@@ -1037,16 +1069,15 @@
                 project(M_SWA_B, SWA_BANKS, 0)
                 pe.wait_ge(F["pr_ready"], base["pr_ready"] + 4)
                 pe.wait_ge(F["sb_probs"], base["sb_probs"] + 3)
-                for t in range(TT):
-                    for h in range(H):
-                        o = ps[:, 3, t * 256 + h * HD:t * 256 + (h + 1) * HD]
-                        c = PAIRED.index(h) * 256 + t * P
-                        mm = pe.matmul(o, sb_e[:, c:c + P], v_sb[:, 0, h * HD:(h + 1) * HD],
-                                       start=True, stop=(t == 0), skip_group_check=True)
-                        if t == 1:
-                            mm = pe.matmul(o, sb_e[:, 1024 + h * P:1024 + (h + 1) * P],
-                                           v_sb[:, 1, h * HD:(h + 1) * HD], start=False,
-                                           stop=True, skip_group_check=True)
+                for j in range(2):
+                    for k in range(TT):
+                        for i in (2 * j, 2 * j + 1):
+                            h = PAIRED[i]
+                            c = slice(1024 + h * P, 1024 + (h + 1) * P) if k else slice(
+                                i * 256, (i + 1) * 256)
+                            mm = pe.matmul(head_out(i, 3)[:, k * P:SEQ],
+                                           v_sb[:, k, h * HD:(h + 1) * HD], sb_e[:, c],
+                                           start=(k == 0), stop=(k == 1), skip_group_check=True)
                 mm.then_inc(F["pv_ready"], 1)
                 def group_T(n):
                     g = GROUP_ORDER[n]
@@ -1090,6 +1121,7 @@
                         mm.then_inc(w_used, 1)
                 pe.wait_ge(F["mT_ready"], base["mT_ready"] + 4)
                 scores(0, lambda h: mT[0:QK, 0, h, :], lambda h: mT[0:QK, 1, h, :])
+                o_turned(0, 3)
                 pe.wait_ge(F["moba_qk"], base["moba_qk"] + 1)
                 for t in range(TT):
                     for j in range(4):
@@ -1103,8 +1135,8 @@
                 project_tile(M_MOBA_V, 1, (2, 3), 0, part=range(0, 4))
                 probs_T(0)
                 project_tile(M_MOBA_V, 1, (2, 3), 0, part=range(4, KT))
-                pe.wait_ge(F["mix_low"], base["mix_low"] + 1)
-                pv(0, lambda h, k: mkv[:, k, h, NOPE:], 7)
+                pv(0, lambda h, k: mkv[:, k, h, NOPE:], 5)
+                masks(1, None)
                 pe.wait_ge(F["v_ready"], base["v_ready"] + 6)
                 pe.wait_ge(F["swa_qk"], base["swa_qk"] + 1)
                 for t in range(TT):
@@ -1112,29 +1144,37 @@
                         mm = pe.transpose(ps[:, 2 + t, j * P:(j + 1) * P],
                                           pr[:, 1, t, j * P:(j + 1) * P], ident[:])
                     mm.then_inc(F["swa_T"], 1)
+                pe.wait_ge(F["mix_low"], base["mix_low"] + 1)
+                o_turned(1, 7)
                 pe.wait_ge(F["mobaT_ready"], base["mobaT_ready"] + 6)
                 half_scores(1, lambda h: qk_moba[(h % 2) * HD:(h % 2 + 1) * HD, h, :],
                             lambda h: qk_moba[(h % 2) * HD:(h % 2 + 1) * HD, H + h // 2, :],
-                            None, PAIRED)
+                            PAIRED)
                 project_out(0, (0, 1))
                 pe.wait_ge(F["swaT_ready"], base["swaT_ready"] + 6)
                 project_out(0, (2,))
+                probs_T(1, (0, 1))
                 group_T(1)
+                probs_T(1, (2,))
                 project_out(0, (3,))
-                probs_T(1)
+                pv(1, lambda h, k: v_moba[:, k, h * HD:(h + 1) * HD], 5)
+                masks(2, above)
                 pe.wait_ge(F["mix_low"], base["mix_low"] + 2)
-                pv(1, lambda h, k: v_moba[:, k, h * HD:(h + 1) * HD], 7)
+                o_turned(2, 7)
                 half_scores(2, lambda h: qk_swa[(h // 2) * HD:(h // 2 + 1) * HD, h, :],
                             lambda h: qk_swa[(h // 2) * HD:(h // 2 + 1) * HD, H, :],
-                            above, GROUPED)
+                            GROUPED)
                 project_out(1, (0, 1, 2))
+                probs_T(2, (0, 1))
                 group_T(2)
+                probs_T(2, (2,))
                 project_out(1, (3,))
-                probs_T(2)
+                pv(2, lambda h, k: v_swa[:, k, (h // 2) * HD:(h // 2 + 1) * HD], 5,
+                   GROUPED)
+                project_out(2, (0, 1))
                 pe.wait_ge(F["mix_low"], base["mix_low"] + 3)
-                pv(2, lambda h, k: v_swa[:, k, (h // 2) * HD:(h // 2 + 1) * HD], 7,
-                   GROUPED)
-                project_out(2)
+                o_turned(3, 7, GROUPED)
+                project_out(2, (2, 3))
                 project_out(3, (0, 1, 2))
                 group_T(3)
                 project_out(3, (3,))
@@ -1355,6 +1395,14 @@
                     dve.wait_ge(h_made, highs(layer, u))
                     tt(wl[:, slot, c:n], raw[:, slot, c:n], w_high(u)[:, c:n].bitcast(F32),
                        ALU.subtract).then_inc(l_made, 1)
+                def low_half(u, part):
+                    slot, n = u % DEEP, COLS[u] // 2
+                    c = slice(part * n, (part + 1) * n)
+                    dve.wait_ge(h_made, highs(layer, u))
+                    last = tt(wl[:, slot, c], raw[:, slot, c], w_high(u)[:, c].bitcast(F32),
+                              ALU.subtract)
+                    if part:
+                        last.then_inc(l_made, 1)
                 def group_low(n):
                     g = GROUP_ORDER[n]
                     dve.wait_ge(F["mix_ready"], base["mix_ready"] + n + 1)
==
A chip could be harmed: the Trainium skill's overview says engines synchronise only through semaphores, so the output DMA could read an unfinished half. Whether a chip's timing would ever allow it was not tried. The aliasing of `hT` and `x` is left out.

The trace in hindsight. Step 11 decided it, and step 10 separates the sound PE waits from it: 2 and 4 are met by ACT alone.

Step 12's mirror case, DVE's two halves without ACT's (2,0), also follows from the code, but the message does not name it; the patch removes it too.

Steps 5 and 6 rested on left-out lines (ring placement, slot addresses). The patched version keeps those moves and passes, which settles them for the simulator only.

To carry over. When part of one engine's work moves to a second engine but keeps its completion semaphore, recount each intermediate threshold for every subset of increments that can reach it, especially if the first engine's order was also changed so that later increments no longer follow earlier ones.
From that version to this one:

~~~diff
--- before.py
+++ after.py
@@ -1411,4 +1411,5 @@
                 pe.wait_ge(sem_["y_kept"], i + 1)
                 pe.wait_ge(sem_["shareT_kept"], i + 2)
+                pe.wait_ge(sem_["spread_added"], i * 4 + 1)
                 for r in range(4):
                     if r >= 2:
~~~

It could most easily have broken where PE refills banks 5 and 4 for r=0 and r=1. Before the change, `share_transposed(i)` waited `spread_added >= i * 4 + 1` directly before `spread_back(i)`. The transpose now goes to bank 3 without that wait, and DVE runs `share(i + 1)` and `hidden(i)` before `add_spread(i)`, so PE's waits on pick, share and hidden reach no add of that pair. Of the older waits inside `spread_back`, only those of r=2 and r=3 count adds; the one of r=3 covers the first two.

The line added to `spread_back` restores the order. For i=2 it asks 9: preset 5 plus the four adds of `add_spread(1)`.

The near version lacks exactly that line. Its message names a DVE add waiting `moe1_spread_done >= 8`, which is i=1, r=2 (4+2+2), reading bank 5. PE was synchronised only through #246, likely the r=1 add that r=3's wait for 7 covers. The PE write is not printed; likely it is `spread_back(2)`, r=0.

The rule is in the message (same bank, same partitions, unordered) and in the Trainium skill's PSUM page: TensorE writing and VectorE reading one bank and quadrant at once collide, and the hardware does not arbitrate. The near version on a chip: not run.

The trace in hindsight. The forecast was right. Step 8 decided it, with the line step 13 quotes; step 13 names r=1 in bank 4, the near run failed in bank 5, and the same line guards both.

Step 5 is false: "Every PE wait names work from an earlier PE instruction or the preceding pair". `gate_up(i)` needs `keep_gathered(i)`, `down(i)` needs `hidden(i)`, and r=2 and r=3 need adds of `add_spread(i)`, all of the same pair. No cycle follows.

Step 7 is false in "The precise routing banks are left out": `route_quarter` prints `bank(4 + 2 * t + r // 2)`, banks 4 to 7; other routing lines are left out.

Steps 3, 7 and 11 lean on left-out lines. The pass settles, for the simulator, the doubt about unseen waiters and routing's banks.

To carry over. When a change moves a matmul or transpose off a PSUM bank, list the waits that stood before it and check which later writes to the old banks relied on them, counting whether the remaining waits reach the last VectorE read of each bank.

→ **Task to complete**: Taking the listing above as the source, transcribe only the lines starting at the line with "The rule is" and going through the line with "To carry over. When a", unaltered and with both ends included.

→ **Your solution**:
The rule is in the message (same bank, same partitions, unordered) and in the Trainium skill's PSUM page: TensorE writing and VectorE reading one bank and quadrant at once collide, and the hardware does not arbitrate. The near version on a chip: not run.

The trace in hindsight. The forecast was right. Step 8 decided it, with the line step 13 quotes; step 13 names r=1 in bank 4, the near run failed in bank 5, and the same line guards both.

Step 5 is false: "Every PE wait names work from an earlier PE instruction or the preceding pair". `gate_up(i)` needs `keep_gathered(i)`, `down(i)` needs `hidden(i)`, and r=2 and r=3 need adds of `add_spread(i)`, all of the same pair. No cycle follows.

Step 7 is false in "The precise routing banks are left out": `route_quarter` prints `bank(4 + 2 * t + r // 2)`, banks 4 to 7; other routing lines are left out.

Steps 3, 7 and 11 lean on left-out lines. The pass settles, for the simulator, the doubt about unseen waiters and routing's banks.

To carry over. When a change moves a matmul or transpose off a PSUM bank, list the waits that stood before it and check which later writes to the old banks relied on them, counting whether the remaining waits reach the last VectorE read of each bank.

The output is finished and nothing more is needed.